== SUPPLIED RECORDS

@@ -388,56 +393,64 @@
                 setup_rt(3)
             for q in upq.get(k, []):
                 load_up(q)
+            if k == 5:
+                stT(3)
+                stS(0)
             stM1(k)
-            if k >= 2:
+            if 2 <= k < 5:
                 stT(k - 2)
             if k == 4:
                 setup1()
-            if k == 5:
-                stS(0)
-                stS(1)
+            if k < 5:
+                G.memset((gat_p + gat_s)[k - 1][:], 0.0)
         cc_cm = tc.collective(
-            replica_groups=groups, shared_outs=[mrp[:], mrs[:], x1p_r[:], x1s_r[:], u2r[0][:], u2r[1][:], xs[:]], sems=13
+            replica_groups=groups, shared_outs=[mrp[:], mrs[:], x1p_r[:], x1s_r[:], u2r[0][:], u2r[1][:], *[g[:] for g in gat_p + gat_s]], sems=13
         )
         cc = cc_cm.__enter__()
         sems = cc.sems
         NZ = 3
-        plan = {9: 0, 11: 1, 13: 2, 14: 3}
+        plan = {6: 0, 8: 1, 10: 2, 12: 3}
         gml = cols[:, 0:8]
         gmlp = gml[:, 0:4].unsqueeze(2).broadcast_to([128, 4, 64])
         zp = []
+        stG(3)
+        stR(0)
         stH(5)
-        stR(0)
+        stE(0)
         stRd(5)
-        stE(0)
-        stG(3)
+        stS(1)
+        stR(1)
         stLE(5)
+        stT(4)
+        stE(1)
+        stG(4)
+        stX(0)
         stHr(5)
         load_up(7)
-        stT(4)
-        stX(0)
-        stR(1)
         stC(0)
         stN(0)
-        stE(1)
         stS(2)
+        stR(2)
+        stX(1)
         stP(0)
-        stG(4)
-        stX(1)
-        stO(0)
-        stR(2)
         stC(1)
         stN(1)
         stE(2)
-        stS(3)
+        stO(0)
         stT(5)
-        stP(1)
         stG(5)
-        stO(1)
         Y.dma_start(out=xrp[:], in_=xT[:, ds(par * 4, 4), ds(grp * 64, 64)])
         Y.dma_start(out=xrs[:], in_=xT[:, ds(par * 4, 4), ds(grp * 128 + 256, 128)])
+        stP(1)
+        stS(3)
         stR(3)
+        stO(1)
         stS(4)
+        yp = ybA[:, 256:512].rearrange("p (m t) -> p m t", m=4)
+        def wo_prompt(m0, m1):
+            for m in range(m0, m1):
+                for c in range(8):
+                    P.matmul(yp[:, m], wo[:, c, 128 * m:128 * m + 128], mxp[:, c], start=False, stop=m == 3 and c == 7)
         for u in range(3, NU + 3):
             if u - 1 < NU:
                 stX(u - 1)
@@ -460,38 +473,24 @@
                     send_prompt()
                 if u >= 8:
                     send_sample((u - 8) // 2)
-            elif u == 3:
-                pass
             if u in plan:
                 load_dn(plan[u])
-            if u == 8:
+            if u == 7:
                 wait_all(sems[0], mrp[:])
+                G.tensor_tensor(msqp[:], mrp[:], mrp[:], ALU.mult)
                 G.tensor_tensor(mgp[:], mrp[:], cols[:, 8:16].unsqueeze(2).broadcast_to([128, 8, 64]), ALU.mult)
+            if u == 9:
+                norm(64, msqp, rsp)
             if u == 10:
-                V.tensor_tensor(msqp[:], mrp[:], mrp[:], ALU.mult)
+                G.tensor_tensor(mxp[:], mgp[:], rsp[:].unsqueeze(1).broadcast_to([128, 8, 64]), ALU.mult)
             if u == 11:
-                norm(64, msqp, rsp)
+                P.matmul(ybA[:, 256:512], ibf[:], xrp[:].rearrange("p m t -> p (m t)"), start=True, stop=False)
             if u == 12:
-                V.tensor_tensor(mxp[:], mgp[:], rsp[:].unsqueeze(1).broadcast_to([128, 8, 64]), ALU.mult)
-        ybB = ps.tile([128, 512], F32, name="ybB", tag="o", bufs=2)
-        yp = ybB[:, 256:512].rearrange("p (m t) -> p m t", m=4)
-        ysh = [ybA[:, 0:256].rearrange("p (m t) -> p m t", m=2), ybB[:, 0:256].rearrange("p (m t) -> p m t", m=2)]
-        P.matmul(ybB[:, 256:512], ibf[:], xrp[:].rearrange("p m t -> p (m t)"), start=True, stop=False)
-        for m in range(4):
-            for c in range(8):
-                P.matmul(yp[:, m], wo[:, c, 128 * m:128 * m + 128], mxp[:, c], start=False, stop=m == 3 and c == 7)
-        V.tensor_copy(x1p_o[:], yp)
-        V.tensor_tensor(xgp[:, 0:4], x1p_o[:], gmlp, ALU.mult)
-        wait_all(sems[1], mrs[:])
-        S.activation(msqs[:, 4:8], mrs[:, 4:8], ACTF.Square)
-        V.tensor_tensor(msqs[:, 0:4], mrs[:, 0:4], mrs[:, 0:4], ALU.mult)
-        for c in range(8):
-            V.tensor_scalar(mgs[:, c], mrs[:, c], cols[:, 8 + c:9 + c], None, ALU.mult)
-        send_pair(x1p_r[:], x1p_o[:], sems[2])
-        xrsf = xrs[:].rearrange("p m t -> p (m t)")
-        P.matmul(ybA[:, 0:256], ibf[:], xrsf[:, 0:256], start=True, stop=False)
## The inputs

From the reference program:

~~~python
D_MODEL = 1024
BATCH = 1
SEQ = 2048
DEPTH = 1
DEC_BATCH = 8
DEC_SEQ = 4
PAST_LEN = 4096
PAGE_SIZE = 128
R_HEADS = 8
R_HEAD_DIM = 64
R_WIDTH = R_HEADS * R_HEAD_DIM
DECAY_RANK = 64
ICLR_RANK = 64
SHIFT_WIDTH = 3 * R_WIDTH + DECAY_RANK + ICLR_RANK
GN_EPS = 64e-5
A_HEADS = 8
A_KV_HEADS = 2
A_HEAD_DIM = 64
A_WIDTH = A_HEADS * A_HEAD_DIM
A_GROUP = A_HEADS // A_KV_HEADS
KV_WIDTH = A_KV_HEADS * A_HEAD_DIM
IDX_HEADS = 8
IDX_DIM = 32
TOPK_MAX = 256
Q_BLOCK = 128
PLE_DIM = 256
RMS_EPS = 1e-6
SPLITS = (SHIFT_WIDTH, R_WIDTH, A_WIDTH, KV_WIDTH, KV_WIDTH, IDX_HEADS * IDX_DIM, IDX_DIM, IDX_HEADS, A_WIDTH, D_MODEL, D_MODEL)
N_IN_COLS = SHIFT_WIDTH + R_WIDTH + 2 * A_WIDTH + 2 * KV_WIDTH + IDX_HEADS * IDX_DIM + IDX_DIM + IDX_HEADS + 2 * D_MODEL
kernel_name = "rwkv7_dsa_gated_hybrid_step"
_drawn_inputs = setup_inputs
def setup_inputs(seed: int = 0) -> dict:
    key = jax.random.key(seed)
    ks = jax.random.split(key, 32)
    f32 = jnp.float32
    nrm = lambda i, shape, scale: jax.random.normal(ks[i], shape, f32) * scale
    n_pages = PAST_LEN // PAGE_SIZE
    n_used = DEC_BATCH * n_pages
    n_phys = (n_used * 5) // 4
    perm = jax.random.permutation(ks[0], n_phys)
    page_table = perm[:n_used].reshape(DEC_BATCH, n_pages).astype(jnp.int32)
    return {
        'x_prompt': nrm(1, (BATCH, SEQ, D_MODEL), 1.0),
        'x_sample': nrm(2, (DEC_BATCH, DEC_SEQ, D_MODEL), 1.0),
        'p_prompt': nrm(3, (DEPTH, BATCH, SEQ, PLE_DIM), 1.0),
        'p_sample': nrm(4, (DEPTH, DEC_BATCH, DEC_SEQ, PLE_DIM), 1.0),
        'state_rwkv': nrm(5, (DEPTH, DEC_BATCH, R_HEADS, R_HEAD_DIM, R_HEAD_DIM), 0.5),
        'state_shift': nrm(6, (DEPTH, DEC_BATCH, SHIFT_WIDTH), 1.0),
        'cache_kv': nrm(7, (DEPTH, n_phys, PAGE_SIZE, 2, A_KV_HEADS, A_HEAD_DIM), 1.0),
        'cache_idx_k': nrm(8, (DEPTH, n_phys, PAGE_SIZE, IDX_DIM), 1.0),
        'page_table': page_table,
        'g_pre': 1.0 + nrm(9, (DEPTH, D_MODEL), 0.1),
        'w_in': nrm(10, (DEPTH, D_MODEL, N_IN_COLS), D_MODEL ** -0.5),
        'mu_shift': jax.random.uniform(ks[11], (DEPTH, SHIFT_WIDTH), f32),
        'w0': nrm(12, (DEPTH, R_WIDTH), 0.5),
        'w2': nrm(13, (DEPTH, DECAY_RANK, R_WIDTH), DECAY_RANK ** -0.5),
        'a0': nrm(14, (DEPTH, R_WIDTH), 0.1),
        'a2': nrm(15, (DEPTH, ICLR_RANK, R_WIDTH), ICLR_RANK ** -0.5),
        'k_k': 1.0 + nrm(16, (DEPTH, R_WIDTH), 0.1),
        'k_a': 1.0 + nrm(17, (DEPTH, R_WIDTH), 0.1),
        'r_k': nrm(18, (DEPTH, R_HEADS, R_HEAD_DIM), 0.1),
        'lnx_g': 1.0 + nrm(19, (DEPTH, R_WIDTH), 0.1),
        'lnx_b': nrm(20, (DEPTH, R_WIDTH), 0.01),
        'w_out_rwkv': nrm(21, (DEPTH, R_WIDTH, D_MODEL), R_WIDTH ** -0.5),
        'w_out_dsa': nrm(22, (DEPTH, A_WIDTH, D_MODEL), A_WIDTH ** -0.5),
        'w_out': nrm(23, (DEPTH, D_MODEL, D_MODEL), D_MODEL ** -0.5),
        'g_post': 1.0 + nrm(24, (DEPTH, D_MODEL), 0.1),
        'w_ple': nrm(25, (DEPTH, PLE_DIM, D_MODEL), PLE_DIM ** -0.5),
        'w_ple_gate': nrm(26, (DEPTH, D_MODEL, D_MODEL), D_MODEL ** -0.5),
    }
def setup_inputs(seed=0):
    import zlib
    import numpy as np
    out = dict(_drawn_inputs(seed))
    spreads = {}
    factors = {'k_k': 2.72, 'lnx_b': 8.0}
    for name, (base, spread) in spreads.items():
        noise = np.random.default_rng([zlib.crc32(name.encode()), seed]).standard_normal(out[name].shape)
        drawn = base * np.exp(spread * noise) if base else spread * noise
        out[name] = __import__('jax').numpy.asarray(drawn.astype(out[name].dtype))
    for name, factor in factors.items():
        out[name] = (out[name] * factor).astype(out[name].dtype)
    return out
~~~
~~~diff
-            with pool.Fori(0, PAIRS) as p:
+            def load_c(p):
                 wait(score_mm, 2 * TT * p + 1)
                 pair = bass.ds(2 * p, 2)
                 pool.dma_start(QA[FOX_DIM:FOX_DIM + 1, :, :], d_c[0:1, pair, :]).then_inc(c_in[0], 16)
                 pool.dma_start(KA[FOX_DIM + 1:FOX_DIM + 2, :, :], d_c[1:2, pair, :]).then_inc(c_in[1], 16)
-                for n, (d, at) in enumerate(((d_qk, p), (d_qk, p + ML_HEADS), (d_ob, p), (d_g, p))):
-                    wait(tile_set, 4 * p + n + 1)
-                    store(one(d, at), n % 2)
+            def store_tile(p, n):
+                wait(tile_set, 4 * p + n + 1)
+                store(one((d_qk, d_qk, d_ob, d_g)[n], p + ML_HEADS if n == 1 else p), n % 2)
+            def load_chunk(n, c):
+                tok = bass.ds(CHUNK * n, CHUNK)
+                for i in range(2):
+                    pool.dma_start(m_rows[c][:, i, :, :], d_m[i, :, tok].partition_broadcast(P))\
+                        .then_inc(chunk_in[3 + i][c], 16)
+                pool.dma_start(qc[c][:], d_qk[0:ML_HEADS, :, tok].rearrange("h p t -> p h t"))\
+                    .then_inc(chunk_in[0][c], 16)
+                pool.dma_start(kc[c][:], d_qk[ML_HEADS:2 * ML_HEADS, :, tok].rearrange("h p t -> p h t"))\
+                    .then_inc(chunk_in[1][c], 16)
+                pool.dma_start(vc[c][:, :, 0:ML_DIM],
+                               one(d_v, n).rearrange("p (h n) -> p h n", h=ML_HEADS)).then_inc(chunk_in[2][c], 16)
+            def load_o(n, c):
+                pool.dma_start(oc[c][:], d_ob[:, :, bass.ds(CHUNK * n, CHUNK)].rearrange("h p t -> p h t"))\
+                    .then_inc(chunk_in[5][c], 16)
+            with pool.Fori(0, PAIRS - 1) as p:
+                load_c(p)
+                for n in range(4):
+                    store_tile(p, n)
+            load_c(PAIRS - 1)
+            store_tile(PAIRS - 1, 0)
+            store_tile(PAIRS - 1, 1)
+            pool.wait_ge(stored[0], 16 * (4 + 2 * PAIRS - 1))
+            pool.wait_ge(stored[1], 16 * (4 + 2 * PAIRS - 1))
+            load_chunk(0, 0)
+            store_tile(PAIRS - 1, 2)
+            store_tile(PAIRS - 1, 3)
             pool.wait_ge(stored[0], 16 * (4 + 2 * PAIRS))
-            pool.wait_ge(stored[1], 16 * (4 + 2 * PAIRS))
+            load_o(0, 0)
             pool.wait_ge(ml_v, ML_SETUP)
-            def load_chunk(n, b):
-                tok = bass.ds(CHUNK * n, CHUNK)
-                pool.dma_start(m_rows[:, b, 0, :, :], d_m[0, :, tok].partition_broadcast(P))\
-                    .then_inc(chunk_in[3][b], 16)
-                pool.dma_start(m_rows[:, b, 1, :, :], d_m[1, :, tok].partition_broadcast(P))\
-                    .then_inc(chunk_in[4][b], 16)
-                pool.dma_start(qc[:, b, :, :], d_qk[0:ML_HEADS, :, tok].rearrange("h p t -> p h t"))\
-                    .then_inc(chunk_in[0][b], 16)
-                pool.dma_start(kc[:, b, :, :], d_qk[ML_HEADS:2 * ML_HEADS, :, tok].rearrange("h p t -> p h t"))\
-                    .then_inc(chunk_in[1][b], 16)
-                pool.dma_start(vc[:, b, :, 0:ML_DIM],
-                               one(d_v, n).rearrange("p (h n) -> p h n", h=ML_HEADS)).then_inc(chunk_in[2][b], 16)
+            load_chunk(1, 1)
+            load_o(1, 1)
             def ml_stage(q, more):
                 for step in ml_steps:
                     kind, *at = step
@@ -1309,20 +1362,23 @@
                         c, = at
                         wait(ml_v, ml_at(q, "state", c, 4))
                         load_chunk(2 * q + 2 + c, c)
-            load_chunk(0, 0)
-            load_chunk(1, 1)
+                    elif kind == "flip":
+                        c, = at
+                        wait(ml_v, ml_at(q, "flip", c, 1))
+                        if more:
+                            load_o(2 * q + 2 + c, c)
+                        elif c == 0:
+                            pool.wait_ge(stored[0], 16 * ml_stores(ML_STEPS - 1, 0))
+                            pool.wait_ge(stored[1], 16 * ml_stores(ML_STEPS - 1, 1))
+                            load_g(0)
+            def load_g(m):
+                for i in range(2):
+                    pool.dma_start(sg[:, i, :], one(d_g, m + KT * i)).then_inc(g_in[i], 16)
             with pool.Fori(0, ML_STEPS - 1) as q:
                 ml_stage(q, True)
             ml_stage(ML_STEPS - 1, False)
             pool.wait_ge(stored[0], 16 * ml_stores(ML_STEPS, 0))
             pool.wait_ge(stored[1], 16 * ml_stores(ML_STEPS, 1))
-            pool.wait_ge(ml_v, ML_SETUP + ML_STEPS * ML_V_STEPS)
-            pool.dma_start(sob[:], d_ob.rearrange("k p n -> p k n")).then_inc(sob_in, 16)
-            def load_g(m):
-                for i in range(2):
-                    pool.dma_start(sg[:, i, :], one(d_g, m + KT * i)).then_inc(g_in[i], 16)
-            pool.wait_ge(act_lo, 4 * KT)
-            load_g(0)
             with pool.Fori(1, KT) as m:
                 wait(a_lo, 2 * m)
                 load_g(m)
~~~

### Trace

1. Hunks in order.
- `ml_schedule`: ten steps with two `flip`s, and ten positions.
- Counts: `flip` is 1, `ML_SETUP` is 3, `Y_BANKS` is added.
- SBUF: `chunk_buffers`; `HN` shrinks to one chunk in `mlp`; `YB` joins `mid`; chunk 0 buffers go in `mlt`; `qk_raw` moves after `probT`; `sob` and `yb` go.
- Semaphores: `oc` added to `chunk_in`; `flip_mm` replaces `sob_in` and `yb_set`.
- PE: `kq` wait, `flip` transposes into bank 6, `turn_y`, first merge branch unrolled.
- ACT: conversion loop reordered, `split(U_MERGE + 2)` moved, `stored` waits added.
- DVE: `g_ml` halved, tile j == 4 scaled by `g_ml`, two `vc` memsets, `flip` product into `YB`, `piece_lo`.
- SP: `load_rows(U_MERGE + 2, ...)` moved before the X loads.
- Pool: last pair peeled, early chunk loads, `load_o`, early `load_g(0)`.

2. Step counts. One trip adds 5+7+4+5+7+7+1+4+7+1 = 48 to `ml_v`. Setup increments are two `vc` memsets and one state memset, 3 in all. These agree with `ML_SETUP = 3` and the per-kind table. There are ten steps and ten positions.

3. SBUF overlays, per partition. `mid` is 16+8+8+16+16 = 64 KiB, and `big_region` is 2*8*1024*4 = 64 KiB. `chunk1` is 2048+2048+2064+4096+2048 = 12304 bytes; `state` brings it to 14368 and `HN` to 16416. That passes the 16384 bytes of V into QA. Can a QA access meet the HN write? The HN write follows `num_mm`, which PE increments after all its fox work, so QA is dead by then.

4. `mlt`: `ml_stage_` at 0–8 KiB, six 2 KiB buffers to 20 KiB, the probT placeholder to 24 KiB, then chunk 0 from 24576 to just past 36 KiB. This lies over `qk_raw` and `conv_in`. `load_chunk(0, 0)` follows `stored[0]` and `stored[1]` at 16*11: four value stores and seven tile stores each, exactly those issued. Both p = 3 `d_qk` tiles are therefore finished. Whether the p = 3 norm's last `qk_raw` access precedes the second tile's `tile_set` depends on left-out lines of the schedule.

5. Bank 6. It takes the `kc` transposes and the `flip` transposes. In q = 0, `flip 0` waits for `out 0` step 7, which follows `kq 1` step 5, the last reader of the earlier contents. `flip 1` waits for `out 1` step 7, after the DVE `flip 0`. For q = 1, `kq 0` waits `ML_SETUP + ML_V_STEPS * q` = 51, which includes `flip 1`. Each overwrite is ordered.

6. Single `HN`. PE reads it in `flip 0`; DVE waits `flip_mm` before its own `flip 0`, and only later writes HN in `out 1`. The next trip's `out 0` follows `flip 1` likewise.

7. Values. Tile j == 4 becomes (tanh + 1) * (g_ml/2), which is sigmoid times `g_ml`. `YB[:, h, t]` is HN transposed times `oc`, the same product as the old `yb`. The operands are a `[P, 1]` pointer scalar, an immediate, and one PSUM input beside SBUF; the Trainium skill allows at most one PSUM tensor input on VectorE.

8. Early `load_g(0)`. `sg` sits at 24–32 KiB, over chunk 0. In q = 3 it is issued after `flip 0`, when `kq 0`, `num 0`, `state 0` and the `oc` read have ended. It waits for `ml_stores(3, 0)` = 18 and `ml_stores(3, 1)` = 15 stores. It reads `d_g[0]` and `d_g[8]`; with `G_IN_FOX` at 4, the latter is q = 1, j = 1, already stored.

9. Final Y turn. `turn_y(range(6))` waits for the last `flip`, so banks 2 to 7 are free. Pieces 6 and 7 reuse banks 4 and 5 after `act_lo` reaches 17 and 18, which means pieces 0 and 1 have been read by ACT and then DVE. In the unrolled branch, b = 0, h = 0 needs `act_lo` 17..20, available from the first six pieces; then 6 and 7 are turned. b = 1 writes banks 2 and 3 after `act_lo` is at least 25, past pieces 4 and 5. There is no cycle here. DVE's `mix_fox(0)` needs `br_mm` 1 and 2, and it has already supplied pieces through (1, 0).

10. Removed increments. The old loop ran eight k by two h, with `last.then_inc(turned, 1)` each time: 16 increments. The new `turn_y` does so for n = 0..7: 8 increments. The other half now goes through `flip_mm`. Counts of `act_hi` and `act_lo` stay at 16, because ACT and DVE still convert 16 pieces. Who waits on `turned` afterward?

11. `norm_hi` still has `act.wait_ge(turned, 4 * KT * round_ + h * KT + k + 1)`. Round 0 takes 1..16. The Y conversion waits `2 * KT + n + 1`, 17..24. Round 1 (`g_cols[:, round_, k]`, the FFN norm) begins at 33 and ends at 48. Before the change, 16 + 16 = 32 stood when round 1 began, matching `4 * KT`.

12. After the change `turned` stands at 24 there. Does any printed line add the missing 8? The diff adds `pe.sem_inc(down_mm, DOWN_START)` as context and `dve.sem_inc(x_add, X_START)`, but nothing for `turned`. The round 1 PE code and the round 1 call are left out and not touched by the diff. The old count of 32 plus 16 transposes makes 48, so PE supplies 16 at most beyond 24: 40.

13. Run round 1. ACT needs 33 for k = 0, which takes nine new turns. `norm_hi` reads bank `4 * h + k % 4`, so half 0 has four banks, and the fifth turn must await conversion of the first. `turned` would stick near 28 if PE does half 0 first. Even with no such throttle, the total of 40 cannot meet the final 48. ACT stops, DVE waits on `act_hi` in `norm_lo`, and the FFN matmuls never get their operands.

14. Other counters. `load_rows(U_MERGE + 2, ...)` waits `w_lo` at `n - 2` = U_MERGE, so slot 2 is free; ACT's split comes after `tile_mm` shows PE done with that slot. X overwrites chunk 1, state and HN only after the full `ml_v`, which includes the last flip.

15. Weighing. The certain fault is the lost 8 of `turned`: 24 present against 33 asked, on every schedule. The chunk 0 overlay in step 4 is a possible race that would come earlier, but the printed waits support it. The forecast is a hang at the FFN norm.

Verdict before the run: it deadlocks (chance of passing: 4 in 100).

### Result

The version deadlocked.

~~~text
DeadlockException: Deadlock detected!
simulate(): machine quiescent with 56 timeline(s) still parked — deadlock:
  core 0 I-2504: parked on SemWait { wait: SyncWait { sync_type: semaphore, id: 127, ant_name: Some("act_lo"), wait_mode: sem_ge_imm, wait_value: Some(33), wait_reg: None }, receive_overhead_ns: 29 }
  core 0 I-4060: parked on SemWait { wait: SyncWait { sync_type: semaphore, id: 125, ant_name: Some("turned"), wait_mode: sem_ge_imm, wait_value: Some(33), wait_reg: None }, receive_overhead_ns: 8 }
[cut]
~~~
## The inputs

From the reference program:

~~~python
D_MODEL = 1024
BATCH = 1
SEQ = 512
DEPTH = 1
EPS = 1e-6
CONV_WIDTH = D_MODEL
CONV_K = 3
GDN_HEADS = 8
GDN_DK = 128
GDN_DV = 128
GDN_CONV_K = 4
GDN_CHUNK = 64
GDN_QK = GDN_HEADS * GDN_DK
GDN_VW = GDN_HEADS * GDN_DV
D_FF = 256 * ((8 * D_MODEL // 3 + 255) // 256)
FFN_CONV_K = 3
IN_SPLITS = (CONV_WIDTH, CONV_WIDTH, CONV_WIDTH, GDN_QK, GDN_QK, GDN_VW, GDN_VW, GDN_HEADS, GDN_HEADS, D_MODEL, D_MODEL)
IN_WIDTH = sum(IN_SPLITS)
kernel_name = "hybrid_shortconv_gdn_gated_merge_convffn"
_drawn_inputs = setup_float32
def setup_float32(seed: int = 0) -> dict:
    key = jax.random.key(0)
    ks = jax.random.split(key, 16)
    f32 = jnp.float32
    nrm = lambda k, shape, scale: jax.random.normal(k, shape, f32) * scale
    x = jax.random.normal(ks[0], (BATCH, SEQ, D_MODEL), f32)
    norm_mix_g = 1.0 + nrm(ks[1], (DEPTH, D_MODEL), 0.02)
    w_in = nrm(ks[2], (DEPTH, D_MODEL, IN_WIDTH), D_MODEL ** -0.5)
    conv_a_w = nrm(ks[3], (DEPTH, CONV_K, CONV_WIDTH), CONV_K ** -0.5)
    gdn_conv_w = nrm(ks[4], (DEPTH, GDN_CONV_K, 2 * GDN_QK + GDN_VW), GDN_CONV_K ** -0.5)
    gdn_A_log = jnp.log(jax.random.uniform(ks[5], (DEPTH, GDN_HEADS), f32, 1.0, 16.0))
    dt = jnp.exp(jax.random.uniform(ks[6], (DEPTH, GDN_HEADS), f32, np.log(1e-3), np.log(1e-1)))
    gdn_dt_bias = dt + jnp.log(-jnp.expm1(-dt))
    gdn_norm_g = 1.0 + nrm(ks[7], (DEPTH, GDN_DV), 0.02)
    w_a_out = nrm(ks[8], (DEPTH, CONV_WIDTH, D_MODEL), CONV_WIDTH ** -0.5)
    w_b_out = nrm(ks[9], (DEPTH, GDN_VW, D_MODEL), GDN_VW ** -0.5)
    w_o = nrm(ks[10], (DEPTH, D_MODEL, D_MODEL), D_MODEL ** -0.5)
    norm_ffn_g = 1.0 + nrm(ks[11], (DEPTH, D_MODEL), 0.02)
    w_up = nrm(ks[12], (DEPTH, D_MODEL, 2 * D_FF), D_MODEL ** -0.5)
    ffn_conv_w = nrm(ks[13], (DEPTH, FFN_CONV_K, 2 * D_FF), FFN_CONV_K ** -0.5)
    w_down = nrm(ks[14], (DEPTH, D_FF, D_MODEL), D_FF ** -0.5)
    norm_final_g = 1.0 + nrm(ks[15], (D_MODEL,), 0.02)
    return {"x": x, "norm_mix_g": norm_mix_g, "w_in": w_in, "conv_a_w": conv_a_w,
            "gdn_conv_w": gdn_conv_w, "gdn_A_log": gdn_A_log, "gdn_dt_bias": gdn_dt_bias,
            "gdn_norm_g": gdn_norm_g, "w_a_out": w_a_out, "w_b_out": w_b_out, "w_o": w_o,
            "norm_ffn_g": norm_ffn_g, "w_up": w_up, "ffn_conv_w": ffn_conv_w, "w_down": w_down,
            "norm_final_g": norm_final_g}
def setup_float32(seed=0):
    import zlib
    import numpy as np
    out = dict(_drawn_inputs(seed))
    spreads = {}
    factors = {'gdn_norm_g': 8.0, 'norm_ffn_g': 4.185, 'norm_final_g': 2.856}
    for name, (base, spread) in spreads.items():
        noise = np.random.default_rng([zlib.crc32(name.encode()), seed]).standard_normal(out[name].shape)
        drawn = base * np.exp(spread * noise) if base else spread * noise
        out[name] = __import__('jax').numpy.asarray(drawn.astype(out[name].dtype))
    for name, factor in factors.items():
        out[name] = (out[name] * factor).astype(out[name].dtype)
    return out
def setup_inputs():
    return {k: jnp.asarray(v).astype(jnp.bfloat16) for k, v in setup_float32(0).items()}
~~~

====

**YOUR TASK:** List each line of the records that holds the string "SBUF".

**RESPONSE AREA:**
- SBUF: `chunk_buffers`; `HN` shrinks to one chunk in `mlp`; `YB` joins `mid`; chunk 0 buffers go in `mlt`; `qk_raw` moves after `probT`; `sob` and `yb` go.
3. SBUF overlays, per partition. `mid` is 16+8+8+16+16 = 64 KiB, and `big_region` is 2*8*1024*4 = 64 KiB. `chunk1` is 2048+2048+2064+4096+2048 = 12304 bytes; `state` brings it to 14368 and `HN` to 16416. That passes the 16384 bytes of V into QA. Can a QA access meet the HN write? The HN write follows `num_mm`, which PE increments after all its fox work, so QA is dead by then.
7. Values. Tile j == 4 becomes (tanh + 1) * (g_ml/2), which is sigmoid times `g_ml`. `YB[:, h, t]` is HN transposed times `oc`, the same product as the old `yb`. The operands are a `[P, 1]` pointer scalar, an immediate, and one PSUM input beside SBUF; the Trainium skill allows at most one PSUM tensor input on VectorE.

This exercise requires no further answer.